• **WHAT IS NEEDED**: Comb the records below for the string "normalise" and copy each line where it turns up.

• **Records from a dataset**:
____
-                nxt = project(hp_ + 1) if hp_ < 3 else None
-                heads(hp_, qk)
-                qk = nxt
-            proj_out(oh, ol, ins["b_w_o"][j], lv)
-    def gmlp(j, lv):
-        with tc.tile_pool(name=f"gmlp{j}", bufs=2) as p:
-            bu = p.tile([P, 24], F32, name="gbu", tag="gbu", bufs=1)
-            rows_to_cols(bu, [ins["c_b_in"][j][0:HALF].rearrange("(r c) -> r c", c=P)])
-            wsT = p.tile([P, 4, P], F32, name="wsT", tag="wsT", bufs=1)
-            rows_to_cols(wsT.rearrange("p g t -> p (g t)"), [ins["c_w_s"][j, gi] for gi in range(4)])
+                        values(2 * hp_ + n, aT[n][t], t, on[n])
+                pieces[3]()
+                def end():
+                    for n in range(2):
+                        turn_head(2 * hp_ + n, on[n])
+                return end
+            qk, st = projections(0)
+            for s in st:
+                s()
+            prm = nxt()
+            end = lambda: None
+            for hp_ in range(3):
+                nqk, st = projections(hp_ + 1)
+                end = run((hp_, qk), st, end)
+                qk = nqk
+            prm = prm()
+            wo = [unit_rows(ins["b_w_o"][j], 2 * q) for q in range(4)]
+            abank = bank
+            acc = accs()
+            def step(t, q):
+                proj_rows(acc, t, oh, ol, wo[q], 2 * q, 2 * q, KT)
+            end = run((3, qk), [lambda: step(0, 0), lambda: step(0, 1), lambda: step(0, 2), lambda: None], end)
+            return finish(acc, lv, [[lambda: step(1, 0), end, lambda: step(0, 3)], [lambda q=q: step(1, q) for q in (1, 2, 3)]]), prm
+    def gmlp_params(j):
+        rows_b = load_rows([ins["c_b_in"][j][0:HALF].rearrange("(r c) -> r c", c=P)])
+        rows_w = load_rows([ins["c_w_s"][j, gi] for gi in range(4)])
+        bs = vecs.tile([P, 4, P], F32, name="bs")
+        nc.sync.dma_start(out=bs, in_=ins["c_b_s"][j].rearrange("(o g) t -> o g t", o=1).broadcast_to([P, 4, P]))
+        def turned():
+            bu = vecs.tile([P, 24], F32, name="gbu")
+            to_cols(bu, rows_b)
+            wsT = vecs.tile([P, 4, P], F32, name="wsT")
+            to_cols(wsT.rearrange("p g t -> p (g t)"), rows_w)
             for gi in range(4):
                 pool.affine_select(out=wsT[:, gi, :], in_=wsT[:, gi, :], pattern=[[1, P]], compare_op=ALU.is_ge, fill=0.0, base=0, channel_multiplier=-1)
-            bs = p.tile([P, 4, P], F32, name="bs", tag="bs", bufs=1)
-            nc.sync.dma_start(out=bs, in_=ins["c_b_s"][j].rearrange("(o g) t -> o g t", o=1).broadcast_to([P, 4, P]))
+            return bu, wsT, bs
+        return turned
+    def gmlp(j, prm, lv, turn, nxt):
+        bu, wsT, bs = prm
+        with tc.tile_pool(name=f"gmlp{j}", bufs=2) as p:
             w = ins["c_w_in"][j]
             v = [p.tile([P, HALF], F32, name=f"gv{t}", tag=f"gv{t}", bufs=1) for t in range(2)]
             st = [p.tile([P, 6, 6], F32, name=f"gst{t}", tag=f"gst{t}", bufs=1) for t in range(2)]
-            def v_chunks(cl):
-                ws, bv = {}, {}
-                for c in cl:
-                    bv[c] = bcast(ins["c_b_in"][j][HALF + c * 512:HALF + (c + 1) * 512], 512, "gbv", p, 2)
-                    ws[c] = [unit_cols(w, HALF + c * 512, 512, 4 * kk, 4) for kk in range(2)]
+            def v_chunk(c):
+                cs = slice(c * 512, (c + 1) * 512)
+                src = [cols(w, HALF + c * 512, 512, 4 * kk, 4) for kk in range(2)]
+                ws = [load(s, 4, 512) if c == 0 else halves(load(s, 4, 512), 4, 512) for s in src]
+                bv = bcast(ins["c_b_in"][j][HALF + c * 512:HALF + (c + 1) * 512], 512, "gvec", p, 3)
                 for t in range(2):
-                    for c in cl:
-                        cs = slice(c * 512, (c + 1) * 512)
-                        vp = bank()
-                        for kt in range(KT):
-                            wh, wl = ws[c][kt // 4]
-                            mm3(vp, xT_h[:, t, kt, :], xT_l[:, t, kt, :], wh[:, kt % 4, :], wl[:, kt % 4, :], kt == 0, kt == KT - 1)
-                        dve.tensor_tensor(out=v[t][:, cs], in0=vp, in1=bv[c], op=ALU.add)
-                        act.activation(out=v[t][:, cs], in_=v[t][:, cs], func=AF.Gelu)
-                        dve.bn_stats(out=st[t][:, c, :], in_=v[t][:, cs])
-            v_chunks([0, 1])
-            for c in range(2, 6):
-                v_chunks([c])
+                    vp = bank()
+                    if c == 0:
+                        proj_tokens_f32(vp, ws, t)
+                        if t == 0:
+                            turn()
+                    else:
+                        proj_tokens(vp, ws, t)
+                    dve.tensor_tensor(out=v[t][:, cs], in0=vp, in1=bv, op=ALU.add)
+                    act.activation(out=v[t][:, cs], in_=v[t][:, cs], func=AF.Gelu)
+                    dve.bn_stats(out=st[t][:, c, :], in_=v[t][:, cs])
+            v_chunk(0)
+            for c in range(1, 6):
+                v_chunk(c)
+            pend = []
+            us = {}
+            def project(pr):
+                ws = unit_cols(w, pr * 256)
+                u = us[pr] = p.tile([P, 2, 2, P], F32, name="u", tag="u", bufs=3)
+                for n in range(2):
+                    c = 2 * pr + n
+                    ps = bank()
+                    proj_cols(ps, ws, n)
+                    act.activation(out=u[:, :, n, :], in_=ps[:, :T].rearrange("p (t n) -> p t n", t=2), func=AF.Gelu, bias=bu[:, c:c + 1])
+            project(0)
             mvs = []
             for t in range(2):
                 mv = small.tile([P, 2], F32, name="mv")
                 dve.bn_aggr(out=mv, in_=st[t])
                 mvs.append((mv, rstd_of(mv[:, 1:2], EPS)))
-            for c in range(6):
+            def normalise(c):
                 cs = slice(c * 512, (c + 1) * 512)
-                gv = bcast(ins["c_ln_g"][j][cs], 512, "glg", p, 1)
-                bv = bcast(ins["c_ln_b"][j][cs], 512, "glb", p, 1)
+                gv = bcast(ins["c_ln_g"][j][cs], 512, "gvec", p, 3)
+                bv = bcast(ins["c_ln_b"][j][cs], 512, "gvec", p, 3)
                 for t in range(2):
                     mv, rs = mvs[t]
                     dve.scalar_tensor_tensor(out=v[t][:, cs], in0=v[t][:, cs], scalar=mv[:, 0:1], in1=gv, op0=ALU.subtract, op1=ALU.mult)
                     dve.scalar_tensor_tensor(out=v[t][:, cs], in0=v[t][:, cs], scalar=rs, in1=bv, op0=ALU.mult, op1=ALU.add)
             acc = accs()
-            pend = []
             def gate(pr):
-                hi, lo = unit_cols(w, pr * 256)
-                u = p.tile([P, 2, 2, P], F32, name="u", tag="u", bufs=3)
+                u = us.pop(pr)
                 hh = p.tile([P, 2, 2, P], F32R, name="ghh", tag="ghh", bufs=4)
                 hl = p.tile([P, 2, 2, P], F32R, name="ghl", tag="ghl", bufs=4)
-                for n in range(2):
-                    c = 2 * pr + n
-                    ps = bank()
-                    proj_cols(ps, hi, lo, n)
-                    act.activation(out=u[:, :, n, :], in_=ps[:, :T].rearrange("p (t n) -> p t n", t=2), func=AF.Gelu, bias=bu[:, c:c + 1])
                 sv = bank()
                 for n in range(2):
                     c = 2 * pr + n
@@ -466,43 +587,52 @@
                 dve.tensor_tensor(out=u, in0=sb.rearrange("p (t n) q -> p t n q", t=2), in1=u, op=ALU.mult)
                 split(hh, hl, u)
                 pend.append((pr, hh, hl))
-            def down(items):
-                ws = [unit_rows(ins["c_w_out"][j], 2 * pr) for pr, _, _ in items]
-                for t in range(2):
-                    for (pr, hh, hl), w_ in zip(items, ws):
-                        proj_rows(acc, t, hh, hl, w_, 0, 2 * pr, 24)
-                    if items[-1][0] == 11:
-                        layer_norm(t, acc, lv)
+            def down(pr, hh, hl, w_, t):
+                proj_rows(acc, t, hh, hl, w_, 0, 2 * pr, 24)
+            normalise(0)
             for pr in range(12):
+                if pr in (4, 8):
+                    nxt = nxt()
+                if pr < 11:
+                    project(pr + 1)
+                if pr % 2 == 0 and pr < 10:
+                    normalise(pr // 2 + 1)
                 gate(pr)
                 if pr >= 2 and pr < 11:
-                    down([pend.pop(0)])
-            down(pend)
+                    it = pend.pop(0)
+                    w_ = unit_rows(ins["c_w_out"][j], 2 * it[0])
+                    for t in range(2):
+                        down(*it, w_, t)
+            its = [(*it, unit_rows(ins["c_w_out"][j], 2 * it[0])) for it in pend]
____
• **WRITTEN RESPONSE**:
+            def normalise(c):
+            normalise(0)
+                    normalise(pr // 2 + 1)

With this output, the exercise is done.